* Problem *
An exact transcription of the data below is needed.

* Material provided *
################
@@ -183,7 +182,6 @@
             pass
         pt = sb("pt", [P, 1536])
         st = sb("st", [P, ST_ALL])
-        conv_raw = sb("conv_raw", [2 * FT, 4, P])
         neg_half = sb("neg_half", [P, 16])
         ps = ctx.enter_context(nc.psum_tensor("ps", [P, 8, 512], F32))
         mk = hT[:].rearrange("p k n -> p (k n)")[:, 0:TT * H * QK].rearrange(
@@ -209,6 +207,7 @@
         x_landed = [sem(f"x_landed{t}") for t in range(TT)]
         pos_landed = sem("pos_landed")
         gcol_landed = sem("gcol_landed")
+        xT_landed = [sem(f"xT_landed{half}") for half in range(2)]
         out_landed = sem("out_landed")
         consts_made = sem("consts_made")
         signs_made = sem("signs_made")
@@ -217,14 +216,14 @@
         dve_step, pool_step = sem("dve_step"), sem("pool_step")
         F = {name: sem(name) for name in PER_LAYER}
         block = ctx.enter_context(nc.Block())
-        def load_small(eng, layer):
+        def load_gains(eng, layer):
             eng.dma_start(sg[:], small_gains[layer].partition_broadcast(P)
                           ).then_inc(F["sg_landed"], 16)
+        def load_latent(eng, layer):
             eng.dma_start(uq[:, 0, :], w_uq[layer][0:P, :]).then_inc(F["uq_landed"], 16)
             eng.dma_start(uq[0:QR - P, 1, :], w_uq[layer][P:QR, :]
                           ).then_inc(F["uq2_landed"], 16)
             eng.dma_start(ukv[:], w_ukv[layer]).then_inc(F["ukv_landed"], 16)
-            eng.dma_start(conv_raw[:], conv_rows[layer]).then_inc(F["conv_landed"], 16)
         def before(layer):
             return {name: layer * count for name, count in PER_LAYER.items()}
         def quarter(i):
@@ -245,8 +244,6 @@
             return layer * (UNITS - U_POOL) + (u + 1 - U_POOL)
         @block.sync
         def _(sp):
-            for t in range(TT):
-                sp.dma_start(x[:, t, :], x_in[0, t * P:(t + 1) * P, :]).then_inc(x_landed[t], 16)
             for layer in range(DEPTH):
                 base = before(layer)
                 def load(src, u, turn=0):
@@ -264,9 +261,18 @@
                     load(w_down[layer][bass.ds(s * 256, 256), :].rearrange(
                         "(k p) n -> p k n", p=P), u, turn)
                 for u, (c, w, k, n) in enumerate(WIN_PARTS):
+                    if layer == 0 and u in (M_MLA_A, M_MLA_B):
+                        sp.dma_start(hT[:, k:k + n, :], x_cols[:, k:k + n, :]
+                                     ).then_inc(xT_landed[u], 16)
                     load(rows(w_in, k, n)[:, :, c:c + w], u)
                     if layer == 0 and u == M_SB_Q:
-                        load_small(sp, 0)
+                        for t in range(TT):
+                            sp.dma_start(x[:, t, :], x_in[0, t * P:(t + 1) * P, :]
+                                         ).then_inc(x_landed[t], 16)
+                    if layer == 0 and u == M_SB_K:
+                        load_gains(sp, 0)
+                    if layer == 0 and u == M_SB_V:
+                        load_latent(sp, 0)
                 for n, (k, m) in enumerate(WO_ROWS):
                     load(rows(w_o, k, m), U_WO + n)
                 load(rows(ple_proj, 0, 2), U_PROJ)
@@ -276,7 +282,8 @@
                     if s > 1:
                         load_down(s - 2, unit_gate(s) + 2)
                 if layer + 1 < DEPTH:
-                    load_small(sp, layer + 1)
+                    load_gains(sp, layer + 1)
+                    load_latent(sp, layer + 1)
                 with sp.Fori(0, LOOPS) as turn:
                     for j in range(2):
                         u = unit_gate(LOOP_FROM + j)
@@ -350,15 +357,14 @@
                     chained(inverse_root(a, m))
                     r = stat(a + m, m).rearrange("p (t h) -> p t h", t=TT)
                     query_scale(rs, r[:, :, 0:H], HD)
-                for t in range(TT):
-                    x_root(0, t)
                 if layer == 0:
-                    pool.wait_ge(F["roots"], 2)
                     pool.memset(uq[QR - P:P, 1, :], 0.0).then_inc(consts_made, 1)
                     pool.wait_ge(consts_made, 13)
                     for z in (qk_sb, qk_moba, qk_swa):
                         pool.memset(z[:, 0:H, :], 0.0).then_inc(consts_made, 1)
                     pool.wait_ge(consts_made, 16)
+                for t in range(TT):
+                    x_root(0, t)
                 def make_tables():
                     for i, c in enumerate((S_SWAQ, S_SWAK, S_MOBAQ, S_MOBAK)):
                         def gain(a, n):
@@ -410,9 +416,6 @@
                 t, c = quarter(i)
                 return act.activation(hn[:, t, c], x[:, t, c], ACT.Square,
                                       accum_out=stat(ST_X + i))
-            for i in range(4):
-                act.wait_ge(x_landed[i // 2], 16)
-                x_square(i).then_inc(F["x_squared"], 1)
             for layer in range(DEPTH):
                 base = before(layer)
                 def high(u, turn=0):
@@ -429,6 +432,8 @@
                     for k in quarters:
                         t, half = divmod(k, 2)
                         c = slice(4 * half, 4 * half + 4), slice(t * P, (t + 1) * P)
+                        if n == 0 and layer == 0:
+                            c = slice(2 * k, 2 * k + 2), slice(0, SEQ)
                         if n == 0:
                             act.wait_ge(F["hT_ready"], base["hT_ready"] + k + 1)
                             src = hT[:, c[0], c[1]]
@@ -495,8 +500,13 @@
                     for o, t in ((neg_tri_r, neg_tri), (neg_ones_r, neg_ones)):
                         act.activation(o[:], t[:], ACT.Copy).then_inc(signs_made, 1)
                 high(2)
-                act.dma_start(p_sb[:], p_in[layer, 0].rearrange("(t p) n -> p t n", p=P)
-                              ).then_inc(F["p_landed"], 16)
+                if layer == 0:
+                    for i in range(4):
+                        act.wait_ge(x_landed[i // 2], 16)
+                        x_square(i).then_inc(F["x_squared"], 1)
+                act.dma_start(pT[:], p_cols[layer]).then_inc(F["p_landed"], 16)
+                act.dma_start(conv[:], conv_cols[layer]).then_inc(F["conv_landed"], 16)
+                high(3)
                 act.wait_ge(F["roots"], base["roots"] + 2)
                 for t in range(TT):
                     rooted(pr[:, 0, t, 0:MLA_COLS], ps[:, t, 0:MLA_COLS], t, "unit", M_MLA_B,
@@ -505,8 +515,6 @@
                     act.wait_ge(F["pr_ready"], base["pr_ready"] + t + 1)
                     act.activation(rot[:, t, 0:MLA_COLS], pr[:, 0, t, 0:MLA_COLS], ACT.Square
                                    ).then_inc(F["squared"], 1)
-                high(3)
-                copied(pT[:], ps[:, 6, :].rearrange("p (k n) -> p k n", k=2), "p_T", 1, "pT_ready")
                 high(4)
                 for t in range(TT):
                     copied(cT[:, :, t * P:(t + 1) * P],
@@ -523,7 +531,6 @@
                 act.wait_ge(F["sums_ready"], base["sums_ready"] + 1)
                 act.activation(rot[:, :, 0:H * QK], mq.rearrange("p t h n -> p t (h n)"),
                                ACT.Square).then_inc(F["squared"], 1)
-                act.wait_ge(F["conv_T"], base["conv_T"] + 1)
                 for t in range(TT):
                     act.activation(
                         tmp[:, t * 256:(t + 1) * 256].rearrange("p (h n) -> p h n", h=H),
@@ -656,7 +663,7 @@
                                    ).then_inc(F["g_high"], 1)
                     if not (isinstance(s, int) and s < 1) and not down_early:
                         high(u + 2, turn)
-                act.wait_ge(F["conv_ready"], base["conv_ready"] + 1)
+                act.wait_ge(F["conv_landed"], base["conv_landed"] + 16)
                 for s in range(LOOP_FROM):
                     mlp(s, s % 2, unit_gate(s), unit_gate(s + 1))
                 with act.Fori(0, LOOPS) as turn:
################
* Task answer *
@@ -183,7 +182,6 @@
             pass
         pt = sb("pt", [P, 1536])
         st = sb("st", [P, ST_ALL])
-        conv_raw = sb("conv_raw", [2 * FT, 4, P])
         neg_half = sb("neg_half", [P, 16])
         ps = ctx.enter_context(nc.psum_tensor("ps", [P, 8, 512], F32))
         mk = hT[:].rearrange("p k n -> p (k n)")[:, 0:TT * H * QK].rearrange(
@@ -209,6 +207,7 @@
         x_landed = [sem(f"x_landed{t}") for t in range(TT)]
         pos_landed = sem("pos_landed")
         gcol_landed = sem("gcol_landed")
+        xT_landed = [sem(f"xT_landed{half}") for half in range(2)]
         out_landed = sem("out_landed")
         consts_made = sem("consts_made")
         signs_made = sem("signs_made")
@@ -217,14 +216,14 @@
         dve_step, pool_step = sem("dve_step"), sem("pool_step")
         F = {name: sem(name) for name in PER_LAYER}
         block = ctx.enter_context(nc.Block())
-        def load_small(eng, layer):
+        def load_gains(eng, layer):
             eng.dma_start(sg[:], small_gains[layer].partition_broadcast(P)
                           ).then_inc(F["sg_landed"], 16)
+        def load_latent(eng, layer):
             eng.dma_start(uq[:, 0, :], w_uq[layer][0:P, :]).then_inc(F["uq_landed"], 16)
             eng.dma_start(uq[0:QR - P, 1, :], w_uq[layer][P:QR, :]
                           ).then_inc(F["uq2_landed"], 16)
             eng.dma_start(ukv[:], w_ukv[layer]).then_inc(F["ukv_landed"], 16)
-            eng.dma_start(conv_raw[:], conv_rows[layer]).then_inc(F["conv_landed"], 16)
         def before(layer):
             return {name: layer * count for name, count in PER_LAYER.items()}
         def quarter(i):
@@ -245,8 +244,6 @@
             return layer * (UNITS - U_POOL) + (u + 1 - U_POOL)
         @block.sync
         def _(sp):
-            for t in range(TT):
-                sp.dma_start(x[:, t, :], x_in[0, t * P:(t + 1) * P, :]).then_inc(x_landed[t], 16)
             for layer in range(DEPTH):
                 base = before(layer)
                 def load(src, u, turn=0):
@@ -264,9 +261,18 @@
                     load(w_down[layer][bass.ds(s * 256, 256), :].rearrange(
                         "(k p) n -> p k n", p=P), u, turn)
                 for u, (c, w, k, n) in enumerate(WIN_PARTS):
+                    if layer == 0 and u in (M_MLA_A, M_MLA_B):
+                        sp.dma_start(hT[:, k:k + n, :], x_cols[:, k:k + n, :]
+                                     ).then_inc(xT_landed[u], 16)
                     load(rows(w_in, k, n)[:, :, c:c + w], u)
                     if layer == 0 and u == M_SB_Q:
-                        load_small(sp, 0)
+                        for t in range(TT):
+                            sp.dma_start(x[:, t, :], x_in[0, t * P:(t + 1) * P, :]
+                                         ).then_inc(x_landed[t], 16)
+                    if layer == 0 and u == M_SB_K:
+                        load_gains(sp, 0)
+                    if layer == 0 and u == M_SB_V:
+                        load_latent(sp, 0)
                 for n, (k, m) in enumerate(WO_ROWS):
                     load(rows(w_o, k, m), U_WO + n)
                 load(rows(ple_proj, 0, 2), U_PROJ)
@@ -276,7 +282,8 @@
                     if s > 1:
                         load_down(s - 2, unit_gate(s) + 2)
                 if layer + 1 < DEPTH:
-                    load_small(sp, layer + 1)
+                    load_gains(sp, layer + 1)
+                    load_latent(sp, layer + 1)
                 with sp.Fori(0, LOOPS) as turn:
                     for j in range(2):
                         u = unit_gate(LOOP_FROM + j)
@@ -350,15 +357,14 @@
                     chained(inverse_root(a, m))
                     r = stat(a + m, m).rearrange("p (t h) -> p t h", t=TT)
                     query_scale(rs, r[:, :, 0:H], HD)
-                for t in range(TT):
-                    x_root(0, t)
                 if layer == 0:
-                    pool.wait_ge(F["roots"], 2)
                     pool.memset(uq[QR - P:P, 1, :], 0.0).then_inc(consts_made, 1)
                     pool.wait_ge(consts_made, 13)
                     for z in (qk_sb, qk_moba, qk_swa):
                         pool.memset(z[:, 0:H, :], 0.0).then_inc(consts_made, 1)
                     pool.wait_ge(consts_made, 16)
+                for t in range(TT):
+                    x_root(0, t)
                 def make_tables():
                     for i, c in enumerate((S_SWAQ, S_SWAK, S_MOBAQ, S_MOBAK)):
                         def gain(a, n):
@@ -410,9 +416,6 @@
                 t, c = quarter(i)
                 return act.activation(hn[:, t, c], x[:, t, c], ACT.Square,
                                       accum_out=stat(ST_X + i))
-            for i in range(4):
-                act.wait_ge(x_landed[i // 2], 16)
-                x_square(i).then_inc(F["x_squared"], 1)
             for layer in range(DEPTH):
                 base = before(layer)
                 def high(u, turn=0):
@@ -429,6 +432,8 @@
                     for k in quarters:
                         t, half = divmod(k, 2)
                         c = slice(4 * half, 4 * half + 4), slice(t * P, (t + 1) * P)
+                        if n == 0 and layer == 0:
+                            c = slice(2 * k, 2 * k + 2), slice(0, SEQ)
                         if n == 0:
                             act.wait_ge(F["hT_ready"], base["hT_ready"] + k + 1)
                             src = hT[:, c[0], c[1]]
@@ -495,8 +500,13 @@
                     for o, t in ((neg_tri_r, neg_tri), (neg_ones_r, neg_ones)):
                         act.activation(o[:], t[:], ACT.Copy).then_inc(signs_made, 1)
                 high(2)
-                act.dma_start(p_sb[:], p_in[layer, 0].rearrange("(t p) n -> p t n", p=P)
-                              ).then_inc(F["p_landed"], 16)
+                if layer == 0:
+                    for i in range(4):
+                        act.wait_ge(x_landed[i // 2], 16)
+                        x_square(i).then_inc(F["x_squared"], 1)
+                act.dma_start(pT[:], p_cols[layer]).then_inc(F["p_landed"], 16)
+                act.dma_start(conv[:], conv_cols[layer]).then_inc(F["conv_landed"], 16)
+                high(3)
                 act.wait_ge(F["roots"], base["roots"] + 2)
                 for t in range(TT):
                     rooted(pr[:, 0, t, 0:MLA_COLS], ps[:, t, 0:MLA_COLS], t, "unit", M_MLA_B,
@@ -505,8 +515,6 @@
                     act.wait_ge(F["pr_ready"], base["pr_ready"] + t + 1)
                     act.activation(rot[:, t, 0:MLA_COLS], pr[:, 0, t, 0:MLA_COLS], ACT.Square
                                    ).then_inc(F["squared"], 1)
-                high(3)
-                copied(pT[:], ps[:, 6, :].rearrange("p (k n) -> p k n", k=2), "p_T", 1, "pT_ready")
                 high(4)
                 for t in range(TT):
                     copied(cT[:, :, t * P:(t + 1) * P],
@@ -523,7 +531,6 @@
                 act.wait_ge(F["sums_ready"], base["sums_ready"] + 1)
                 act.activation(rot[:, :, 0:H * QK], mq.rearrange("p t h n -> p t (h n)"),
                                ACT.Square).then_inc(F["squared"], 1)
-                act.wait_ge(F["conv_T"], base["conv_T"] + 1)
                 for t in range(TT):
                     act.activation(
                         tmp[:, t * 256:(t + 1) * 256].rearrange("p (h n) -> p h n", h=H),
@@ -656,7 +663,7 @@
                                    ).then_inc(F["g_high"], 1)
                     if not (isinstance(s, int) and s < 1) and not down_early:
                         high(u + 2, turn)
-                act.wait_ge(F["conv_ready"], base["conv_ready"] + 1)
+                act.wait_ge(F["conv_landed"], base["conv_landed"] + 16)
                 for s in range(LOOP_FROM):
                     mlp(s, s % 2, unit_gate(s), unit_gate(s + 1))
                 with act.Fori(0, LOOPS) as turn:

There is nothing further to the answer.